==== Excerpted records ====

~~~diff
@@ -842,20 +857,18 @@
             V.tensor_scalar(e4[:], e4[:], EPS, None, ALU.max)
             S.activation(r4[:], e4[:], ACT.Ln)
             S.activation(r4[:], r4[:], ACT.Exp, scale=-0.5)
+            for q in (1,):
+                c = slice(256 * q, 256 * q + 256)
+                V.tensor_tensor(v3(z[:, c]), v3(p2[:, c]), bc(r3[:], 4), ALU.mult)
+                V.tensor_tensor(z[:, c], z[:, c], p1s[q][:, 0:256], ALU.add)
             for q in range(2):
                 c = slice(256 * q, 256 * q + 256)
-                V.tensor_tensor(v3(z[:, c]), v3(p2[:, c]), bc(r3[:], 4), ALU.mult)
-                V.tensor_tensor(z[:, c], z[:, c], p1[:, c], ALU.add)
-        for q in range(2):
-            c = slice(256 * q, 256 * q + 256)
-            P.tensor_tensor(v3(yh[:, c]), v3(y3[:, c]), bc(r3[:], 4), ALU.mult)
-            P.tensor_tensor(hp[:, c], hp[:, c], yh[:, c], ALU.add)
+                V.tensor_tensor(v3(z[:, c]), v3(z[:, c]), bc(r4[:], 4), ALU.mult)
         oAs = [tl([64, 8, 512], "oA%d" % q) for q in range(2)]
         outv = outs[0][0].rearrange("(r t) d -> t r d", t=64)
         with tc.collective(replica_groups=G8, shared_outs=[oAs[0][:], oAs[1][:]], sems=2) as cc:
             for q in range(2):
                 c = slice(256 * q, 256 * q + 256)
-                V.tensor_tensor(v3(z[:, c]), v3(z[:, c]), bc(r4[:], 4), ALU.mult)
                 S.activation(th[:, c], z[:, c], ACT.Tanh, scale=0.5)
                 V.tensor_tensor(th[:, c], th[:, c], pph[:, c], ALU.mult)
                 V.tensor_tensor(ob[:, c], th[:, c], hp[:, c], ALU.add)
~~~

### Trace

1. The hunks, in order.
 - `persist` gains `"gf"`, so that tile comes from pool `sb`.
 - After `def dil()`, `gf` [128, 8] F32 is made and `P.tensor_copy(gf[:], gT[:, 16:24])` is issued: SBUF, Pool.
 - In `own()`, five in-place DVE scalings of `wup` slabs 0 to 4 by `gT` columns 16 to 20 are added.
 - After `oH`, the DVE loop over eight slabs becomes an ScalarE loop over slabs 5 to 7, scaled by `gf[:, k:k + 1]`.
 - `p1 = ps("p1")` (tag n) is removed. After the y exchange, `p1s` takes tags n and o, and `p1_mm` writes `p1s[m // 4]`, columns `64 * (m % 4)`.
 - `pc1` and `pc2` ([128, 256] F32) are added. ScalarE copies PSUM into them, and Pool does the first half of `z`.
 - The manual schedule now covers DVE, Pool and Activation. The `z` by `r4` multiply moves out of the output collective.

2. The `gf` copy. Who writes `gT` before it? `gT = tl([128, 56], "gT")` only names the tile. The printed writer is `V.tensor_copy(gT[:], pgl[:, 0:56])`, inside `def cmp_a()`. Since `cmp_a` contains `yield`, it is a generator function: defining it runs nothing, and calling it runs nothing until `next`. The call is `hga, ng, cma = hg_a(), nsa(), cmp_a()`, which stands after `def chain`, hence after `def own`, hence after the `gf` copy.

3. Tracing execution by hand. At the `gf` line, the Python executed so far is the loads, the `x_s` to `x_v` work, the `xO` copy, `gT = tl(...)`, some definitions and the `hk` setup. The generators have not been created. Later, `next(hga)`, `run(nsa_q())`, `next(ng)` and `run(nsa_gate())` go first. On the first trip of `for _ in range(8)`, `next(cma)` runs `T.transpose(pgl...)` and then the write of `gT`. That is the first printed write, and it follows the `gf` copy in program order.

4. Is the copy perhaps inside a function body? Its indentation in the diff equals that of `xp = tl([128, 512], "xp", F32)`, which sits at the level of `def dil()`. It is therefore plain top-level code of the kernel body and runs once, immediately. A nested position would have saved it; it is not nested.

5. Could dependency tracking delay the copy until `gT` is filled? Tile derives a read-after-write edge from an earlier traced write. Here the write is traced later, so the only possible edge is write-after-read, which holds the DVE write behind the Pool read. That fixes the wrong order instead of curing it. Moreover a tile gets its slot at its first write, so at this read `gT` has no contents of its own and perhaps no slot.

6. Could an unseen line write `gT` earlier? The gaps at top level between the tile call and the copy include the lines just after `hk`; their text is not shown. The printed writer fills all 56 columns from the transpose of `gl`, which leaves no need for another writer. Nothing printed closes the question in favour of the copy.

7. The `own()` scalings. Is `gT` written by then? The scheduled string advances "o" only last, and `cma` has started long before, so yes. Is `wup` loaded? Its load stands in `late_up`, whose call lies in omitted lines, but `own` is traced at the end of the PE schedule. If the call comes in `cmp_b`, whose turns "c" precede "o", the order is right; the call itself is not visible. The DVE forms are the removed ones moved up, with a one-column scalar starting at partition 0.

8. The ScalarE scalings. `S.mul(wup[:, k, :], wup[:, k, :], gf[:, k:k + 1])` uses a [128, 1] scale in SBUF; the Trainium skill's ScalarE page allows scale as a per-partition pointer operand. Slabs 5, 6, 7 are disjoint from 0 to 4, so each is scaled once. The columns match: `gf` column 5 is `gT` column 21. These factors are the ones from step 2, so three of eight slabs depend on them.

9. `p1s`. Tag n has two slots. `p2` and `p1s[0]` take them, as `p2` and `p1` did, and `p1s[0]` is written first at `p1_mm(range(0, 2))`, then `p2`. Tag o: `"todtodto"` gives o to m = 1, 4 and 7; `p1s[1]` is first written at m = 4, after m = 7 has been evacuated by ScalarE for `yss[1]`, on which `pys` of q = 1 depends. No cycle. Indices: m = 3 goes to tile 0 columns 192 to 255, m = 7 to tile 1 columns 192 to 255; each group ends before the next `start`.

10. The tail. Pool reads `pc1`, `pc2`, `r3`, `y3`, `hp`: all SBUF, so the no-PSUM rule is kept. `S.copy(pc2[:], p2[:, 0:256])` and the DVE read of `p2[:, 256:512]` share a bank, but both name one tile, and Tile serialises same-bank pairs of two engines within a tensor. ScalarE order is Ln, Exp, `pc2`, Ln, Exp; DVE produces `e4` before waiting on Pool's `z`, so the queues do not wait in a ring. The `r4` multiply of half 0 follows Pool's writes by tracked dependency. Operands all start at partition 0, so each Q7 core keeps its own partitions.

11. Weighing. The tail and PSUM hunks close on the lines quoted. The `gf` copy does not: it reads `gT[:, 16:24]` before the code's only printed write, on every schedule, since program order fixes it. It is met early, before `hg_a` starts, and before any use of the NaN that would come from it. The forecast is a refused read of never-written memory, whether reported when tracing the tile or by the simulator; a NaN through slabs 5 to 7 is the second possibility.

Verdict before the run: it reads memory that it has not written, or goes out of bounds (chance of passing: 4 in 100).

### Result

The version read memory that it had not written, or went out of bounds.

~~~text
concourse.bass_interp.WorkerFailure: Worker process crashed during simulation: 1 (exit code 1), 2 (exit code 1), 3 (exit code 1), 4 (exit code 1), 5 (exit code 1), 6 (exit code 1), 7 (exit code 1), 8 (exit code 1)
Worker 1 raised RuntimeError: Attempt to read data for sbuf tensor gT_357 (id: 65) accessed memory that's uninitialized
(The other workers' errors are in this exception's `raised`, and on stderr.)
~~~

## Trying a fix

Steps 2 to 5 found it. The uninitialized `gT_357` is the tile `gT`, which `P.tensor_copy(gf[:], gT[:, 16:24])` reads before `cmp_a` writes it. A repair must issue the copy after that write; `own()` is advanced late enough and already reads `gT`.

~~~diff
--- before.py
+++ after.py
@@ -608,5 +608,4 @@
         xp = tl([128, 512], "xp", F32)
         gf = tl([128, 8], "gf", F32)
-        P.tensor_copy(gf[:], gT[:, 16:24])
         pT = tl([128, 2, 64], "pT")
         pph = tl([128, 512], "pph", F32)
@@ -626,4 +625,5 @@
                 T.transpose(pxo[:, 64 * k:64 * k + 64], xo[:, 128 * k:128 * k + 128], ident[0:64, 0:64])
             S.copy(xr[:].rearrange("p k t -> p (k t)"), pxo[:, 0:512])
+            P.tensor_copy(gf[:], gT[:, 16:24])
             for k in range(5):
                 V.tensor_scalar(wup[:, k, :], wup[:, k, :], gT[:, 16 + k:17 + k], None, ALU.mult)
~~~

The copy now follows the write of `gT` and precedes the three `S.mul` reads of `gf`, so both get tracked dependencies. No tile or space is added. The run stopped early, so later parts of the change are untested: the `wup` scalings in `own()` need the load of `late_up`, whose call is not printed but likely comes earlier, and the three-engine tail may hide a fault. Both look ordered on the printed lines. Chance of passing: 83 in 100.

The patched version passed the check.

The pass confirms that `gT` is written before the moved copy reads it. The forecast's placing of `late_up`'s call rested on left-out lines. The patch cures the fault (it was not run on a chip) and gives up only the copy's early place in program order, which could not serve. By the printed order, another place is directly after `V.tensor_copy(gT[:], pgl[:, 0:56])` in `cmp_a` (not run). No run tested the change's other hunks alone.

====

Exercise directions
Your task is to restate, word for word, only those lines above that fall between the line holding "6. Could an" and the line holding "8. The ScalarE", inclusive.

Problem solution
6. Could an unseen line write `gT` earlier? The gaps at top level between the tile call and the copy include the lines just after `hk`; their text is not shown. The printed writer fills all 56 columns from the transpose of `gl`, which leaves no need for another writer. Nothing printed closes the question in favour of the copy.

7. The `own()` scalings. Is `gT` written by then? The scheduled string advances "o" only last, and `cma` has started long before, so yes. Is `wup` loaded? Its load stands in `late_up`, whose call lies in omitted lines, but `own` is traced at the end of the PE schedule. If the call comes in `cmp_b`, whose turns "c" precede "o", the order is right; the call itself is not visible. The DVE forms are the removed ones moved up, with a one-column scalar starting at partition 0.

8. The ScalarE scalings. `S.mul(wup[:, k, :], wup[:, k, :], gf[:, k:k + 1])` uses a [128, 1] scale in SBUF; the Trainium skill's ScalarE page allows scale as a per-partition pointer operand. Slabs 5, 6, 7 are disjoint from 0 to 4, so each is scaled once. The columns match: `gf` column 5 is `gT` column 21. These factors are the ones from step 2, so three of eight slabs depend on them.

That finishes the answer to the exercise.